(Material to process Opens)

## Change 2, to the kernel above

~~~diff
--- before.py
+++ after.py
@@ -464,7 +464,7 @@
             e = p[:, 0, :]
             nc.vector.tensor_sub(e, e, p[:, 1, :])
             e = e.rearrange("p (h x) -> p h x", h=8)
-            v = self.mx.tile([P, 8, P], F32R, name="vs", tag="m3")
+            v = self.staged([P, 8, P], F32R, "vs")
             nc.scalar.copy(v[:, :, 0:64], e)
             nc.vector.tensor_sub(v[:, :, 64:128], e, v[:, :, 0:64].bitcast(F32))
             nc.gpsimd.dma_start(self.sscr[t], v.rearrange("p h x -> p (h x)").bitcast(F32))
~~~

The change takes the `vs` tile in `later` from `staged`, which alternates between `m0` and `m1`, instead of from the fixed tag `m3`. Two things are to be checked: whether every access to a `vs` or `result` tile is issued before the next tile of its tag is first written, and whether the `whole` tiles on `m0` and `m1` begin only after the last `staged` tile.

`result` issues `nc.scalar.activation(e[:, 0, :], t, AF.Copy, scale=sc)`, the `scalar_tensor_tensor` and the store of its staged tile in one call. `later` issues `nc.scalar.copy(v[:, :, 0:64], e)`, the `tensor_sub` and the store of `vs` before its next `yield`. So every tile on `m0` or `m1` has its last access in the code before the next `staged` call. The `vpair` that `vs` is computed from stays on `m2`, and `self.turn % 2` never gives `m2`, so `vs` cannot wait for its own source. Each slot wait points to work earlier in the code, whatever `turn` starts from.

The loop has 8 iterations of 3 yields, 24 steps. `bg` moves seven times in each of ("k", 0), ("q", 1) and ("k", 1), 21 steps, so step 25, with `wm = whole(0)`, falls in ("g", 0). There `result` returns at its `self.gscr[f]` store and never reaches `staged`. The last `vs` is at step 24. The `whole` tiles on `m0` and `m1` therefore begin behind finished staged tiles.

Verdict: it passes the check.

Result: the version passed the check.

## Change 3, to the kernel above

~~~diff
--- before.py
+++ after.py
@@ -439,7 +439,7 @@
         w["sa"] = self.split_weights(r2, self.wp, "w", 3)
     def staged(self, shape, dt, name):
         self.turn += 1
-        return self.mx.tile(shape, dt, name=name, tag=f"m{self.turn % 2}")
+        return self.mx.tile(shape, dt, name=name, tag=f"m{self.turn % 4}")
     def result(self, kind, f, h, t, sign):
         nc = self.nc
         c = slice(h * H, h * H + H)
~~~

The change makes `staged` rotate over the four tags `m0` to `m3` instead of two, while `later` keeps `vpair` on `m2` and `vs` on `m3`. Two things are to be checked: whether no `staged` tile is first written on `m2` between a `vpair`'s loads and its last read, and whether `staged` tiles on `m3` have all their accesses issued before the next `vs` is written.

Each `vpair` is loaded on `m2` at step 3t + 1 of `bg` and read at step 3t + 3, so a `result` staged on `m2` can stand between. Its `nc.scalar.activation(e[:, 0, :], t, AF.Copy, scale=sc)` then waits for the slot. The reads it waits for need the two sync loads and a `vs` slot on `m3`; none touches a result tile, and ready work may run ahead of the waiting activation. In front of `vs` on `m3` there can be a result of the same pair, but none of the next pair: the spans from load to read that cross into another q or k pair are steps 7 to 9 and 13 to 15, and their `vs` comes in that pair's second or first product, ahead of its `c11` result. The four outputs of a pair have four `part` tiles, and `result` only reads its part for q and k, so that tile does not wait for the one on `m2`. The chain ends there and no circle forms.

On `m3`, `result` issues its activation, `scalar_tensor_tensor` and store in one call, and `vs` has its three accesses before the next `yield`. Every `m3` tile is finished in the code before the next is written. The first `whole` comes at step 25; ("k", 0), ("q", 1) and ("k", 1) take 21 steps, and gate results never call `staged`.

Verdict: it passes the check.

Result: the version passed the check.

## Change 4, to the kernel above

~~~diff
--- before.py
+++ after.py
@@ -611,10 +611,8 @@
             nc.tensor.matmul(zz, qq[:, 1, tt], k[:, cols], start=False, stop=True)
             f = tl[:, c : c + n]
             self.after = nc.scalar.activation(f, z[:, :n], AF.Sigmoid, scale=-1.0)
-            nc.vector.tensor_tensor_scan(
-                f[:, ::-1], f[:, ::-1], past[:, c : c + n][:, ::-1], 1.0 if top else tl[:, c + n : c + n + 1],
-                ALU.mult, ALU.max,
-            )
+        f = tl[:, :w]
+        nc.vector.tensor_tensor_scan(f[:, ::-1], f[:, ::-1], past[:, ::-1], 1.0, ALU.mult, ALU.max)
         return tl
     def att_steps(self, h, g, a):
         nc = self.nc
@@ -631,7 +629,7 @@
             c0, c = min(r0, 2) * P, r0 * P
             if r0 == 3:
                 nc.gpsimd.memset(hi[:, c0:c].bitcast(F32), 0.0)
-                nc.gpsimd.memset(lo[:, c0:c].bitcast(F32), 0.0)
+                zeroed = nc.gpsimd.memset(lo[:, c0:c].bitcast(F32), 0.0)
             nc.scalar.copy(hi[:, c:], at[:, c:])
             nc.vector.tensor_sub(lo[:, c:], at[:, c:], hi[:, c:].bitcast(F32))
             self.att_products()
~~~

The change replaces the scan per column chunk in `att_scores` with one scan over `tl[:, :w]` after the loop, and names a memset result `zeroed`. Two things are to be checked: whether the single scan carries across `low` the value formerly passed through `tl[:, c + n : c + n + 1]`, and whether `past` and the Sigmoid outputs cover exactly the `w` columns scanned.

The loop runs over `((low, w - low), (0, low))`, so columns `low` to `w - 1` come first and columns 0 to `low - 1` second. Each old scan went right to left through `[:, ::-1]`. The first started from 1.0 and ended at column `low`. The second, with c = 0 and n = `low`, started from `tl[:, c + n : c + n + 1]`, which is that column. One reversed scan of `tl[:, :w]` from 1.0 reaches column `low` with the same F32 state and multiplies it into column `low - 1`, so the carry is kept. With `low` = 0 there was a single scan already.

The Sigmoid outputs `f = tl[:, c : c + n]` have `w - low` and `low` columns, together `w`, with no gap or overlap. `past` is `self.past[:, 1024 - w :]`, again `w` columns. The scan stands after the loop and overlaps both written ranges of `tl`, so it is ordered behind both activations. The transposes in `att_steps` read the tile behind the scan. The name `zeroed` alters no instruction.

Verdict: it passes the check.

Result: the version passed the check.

(Material to process Closes)

Task goal:
Every line from the one containing "alters no instruction." through the end of the data must be repeated exactly, and no other line.

Response to this exercise:
The Sigmoid outputs `f = tl[:, c : c + n]` have `w - low` and `low` columns, together `w`, with no gap or overlap. `past` is `self.past[:, 1024 - w :]`, again `w` columns. The scan stands after the loop and overlaps both written ranges of `tl`, so it is ordered behind both activations. The transposes in `att_steps` read the tile behind the scan. The name `zeroed` alters no instruction.

Verdict: it passes the check.

Result: the version passed the check.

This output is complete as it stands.